_Your instructions_
Transcribe the data below verbatim from the line with "1. The diff in order." to the line with "- DVE order". Include both of those lines.

_Excerpted records_
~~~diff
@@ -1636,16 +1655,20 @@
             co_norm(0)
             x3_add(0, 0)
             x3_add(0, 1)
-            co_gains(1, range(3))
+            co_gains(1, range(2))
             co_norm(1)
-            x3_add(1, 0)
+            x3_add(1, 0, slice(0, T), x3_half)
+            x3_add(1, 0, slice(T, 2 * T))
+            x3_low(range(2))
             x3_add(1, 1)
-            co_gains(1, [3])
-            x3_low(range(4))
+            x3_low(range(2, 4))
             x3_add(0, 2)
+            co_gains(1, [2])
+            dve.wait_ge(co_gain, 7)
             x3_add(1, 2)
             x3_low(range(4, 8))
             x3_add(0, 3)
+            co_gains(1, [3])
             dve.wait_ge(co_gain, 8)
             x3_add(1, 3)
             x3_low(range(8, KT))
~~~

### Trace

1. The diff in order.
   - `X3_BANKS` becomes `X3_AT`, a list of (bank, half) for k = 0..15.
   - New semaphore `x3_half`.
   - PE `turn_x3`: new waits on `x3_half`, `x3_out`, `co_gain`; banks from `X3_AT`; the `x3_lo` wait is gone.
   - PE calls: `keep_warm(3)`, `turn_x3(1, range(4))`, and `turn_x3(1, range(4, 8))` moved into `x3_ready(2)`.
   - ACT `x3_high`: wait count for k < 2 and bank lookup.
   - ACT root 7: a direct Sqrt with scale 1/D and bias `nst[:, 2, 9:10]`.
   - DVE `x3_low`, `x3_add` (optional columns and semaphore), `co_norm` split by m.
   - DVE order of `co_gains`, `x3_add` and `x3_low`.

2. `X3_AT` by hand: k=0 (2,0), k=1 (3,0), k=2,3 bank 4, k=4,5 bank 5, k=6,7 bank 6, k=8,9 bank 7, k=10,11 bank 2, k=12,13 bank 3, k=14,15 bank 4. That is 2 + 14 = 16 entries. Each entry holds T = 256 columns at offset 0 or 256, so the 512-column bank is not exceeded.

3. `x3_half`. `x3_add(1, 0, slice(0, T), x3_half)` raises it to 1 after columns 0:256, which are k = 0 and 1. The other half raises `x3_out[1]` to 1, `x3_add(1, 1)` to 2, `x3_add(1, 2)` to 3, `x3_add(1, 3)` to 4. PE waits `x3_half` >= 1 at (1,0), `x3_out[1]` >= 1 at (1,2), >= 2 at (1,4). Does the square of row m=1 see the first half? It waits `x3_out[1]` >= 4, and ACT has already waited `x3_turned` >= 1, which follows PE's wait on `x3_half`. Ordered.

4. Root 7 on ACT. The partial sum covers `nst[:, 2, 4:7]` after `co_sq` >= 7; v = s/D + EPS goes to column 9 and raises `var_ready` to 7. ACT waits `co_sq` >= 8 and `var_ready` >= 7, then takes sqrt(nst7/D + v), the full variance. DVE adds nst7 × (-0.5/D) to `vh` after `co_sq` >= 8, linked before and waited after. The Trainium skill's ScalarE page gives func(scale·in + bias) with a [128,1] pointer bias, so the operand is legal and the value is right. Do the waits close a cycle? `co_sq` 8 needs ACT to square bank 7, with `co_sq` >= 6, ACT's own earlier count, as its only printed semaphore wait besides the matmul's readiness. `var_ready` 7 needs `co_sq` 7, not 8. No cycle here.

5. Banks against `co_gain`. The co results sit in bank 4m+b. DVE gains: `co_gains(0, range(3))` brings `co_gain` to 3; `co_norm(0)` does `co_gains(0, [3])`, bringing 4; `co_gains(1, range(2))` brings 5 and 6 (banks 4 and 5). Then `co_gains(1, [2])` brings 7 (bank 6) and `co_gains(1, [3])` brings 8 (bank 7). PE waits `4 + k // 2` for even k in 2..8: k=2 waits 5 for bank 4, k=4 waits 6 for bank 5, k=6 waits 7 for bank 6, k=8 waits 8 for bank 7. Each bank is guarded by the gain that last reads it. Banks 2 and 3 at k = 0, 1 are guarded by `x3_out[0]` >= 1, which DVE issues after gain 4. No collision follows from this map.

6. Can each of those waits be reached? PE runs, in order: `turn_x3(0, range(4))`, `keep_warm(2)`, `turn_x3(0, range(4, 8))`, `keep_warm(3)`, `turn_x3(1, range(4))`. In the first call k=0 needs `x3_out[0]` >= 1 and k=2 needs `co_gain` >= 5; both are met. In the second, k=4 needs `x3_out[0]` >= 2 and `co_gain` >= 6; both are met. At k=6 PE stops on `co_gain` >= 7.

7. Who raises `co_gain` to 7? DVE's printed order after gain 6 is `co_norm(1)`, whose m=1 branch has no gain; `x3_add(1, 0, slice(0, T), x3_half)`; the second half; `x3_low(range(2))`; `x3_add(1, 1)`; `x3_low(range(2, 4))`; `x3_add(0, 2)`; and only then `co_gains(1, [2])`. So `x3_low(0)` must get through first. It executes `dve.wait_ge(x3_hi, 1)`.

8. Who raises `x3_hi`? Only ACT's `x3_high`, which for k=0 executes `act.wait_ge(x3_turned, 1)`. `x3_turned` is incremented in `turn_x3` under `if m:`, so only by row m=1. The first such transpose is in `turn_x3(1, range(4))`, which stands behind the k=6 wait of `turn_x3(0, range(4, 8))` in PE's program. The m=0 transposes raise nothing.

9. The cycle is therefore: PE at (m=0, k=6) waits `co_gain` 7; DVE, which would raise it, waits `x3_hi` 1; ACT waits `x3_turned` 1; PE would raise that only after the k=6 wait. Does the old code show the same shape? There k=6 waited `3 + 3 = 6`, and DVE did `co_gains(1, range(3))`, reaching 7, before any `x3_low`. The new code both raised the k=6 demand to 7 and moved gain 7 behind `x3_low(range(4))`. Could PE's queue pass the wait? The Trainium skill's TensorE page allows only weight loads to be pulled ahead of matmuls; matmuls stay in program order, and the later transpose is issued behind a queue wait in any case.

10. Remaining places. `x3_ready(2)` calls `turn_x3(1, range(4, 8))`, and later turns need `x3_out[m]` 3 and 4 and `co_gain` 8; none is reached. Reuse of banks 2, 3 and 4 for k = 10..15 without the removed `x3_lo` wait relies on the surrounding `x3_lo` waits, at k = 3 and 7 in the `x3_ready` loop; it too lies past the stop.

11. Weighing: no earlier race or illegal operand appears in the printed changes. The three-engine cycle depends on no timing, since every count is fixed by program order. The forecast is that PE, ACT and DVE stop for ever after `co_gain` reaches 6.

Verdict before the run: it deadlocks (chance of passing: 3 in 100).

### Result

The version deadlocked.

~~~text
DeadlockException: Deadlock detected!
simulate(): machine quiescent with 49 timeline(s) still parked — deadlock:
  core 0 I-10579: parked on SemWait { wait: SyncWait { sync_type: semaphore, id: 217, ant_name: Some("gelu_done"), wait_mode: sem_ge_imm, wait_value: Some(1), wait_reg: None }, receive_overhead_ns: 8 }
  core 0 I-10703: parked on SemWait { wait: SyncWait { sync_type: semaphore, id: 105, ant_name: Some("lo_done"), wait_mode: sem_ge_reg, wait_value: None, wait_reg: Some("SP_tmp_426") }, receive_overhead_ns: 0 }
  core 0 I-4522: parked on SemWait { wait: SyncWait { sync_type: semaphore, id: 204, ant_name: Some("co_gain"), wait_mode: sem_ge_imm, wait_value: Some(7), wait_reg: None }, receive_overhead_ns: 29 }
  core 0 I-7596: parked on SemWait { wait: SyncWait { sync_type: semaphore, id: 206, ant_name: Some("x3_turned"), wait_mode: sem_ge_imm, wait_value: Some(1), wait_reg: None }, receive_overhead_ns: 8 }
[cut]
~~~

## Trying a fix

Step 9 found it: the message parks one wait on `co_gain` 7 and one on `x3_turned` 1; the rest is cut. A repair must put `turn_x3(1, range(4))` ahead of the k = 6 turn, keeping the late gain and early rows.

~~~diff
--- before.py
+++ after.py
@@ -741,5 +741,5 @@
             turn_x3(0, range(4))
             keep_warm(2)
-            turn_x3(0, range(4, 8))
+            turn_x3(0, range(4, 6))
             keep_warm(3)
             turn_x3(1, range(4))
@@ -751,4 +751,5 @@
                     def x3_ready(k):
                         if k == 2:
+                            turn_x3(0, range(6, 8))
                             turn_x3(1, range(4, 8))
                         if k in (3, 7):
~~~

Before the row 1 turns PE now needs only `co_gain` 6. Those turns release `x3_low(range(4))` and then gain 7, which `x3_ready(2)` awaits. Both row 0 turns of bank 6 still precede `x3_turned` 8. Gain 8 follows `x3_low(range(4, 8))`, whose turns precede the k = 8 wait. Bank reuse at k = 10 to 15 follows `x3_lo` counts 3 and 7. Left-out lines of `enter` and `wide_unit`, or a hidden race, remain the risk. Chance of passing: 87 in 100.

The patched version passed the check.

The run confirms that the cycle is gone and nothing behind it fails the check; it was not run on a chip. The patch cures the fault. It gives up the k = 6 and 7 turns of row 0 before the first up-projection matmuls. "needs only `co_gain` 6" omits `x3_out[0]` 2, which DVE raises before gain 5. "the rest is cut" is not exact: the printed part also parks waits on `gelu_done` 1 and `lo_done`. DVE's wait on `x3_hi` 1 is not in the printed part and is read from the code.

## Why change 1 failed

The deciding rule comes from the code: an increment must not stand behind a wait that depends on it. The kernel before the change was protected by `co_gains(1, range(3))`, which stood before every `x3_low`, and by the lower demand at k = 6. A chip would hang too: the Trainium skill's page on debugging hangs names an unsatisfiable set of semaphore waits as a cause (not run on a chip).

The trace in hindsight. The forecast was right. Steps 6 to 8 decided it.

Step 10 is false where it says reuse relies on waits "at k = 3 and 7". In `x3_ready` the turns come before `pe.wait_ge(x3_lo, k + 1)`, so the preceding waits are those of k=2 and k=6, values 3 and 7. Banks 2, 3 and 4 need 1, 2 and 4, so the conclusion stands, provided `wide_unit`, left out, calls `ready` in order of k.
---
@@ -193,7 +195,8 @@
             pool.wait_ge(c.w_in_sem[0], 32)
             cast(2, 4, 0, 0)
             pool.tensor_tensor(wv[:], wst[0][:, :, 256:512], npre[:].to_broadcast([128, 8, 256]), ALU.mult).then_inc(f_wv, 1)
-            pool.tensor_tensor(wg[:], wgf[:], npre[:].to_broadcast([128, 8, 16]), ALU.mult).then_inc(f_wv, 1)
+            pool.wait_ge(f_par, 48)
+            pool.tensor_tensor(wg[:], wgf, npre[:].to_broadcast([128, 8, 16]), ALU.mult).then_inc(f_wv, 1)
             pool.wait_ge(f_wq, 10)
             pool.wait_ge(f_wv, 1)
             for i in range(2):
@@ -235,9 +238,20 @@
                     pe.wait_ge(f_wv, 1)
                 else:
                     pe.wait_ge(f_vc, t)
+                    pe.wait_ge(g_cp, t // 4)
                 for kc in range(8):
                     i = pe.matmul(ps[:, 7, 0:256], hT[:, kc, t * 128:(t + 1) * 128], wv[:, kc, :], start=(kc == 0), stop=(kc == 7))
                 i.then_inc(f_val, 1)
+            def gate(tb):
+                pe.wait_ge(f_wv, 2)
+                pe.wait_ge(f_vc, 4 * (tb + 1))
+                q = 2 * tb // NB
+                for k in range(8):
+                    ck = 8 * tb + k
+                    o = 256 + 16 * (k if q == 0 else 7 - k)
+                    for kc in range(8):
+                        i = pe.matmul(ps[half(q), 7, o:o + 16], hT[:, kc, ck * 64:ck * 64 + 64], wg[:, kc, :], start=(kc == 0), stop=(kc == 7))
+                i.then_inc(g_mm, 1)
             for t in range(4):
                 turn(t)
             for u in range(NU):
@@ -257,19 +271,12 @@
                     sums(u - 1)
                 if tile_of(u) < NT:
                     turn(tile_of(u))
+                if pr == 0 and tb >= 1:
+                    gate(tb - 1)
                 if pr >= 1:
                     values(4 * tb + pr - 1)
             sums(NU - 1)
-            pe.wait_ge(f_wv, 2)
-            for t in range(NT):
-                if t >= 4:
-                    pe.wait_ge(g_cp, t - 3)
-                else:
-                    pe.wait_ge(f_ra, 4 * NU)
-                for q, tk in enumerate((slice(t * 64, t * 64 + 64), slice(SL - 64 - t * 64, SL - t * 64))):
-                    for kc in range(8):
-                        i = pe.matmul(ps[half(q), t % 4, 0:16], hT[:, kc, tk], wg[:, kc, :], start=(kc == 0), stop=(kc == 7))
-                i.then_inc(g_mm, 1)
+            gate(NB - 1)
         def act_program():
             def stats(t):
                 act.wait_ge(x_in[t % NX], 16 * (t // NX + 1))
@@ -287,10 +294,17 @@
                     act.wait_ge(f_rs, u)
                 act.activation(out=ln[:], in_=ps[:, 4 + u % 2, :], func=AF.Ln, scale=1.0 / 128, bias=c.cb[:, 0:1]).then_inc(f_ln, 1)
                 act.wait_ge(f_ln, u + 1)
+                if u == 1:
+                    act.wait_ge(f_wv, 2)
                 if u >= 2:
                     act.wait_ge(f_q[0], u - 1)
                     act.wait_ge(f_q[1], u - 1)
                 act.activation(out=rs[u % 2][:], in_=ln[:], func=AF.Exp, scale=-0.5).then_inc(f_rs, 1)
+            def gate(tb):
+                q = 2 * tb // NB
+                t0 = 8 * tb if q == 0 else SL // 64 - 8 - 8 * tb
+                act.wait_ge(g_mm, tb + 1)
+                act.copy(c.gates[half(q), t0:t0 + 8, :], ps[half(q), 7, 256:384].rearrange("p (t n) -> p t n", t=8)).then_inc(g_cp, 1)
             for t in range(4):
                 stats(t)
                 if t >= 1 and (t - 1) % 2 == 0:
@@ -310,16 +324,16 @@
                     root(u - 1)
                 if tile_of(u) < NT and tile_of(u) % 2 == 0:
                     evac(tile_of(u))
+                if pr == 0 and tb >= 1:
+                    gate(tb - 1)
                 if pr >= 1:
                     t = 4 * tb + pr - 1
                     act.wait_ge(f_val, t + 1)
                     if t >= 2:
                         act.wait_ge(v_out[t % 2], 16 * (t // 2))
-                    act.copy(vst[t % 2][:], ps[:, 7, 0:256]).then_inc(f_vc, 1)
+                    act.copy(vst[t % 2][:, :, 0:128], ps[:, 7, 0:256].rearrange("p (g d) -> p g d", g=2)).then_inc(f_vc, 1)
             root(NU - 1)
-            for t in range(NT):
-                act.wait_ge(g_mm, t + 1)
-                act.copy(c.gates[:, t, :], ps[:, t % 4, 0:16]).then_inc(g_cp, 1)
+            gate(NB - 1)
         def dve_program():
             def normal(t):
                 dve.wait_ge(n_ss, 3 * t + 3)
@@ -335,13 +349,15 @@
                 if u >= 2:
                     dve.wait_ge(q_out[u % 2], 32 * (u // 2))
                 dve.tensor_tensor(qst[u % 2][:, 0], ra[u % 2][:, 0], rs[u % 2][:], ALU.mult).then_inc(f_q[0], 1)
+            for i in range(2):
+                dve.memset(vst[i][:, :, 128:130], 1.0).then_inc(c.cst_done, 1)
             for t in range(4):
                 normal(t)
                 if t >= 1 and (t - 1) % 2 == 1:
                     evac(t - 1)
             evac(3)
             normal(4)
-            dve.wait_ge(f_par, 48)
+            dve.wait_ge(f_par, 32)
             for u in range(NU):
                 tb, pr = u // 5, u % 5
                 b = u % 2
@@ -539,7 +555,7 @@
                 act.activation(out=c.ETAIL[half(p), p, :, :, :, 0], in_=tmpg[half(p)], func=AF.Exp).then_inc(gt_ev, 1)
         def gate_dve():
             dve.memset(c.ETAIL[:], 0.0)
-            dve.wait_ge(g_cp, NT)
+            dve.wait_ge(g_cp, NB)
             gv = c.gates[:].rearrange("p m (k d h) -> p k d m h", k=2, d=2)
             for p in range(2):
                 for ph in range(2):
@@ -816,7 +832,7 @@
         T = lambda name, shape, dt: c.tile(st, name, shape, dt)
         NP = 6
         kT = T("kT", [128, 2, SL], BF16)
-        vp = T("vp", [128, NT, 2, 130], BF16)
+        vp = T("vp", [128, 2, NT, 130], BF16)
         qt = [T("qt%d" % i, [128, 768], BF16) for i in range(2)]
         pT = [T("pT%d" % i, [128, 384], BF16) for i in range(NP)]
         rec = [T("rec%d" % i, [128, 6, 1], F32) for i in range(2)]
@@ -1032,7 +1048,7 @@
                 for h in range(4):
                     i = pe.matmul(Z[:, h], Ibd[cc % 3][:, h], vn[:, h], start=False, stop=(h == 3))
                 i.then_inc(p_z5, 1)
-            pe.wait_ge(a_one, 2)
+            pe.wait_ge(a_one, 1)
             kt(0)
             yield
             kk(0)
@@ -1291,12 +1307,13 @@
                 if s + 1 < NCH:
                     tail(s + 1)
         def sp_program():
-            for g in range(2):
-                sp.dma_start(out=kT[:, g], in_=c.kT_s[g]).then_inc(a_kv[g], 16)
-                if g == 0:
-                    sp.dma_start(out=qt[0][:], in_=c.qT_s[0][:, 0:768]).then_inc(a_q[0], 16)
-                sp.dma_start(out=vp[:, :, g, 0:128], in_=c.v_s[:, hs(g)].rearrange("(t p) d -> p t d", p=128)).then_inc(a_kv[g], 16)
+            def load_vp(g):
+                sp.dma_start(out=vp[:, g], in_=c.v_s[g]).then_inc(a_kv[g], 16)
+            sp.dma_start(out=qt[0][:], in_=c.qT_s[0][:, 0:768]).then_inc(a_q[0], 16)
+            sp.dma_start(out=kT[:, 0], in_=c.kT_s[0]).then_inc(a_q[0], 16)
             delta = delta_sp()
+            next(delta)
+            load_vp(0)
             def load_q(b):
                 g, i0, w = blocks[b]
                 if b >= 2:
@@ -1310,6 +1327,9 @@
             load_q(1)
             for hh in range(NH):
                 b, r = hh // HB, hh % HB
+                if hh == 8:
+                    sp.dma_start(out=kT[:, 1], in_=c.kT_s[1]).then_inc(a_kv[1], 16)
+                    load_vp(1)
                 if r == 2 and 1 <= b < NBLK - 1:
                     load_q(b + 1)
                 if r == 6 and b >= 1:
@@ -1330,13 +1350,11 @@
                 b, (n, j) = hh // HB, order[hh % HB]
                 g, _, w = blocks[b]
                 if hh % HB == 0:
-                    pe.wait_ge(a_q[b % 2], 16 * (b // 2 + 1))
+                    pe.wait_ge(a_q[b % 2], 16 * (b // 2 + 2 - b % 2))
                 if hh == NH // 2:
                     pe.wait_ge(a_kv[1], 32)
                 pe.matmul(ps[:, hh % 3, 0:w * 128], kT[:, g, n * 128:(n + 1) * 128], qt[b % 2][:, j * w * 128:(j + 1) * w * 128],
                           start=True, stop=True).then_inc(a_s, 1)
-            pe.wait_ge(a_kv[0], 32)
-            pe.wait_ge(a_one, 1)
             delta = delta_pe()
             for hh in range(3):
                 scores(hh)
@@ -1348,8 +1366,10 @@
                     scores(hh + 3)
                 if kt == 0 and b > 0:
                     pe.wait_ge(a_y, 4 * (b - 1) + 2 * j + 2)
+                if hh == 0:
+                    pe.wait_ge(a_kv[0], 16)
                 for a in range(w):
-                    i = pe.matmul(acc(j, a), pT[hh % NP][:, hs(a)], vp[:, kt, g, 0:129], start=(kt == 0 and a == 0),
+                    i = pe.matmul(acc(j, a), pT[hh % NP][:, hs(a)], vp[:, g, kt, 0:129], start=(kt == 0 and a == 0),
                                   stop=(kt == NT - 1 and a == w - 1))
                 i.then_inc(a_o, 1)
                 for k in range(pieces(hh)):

_Solution to this problem_
1. The diff in order.
   - `X3_BANKS` becomes `X3_AT`, a list of (bank, half) for k = 0..15.
   - New semaphore `x3_half`.
   - PE `turn_x3`: new waits on `x3_half`, `x3_out`, `co_gain`; banks from `X3_AT`; the `x3_lo` wait is gone.
   - PE calls: `keep_warm(3)`, `turn_x3(1, range(4))`, and `turn_x3(1, range(4, 8))` moved into `x3_ready(2)`.
   - ACT `x3_high`: wait count for k < 2 and bank lookup.
   - ACT root 7: a direct Sqrt with scale 1/D and bias `nst[:, 2, 9:10]`.
   - DVE `x3_low`, `x3_add` (optional columns and semaphore), `co_norm` split by m.
   - DVE order of `co_gains`, `x3_add` and `x3_low`.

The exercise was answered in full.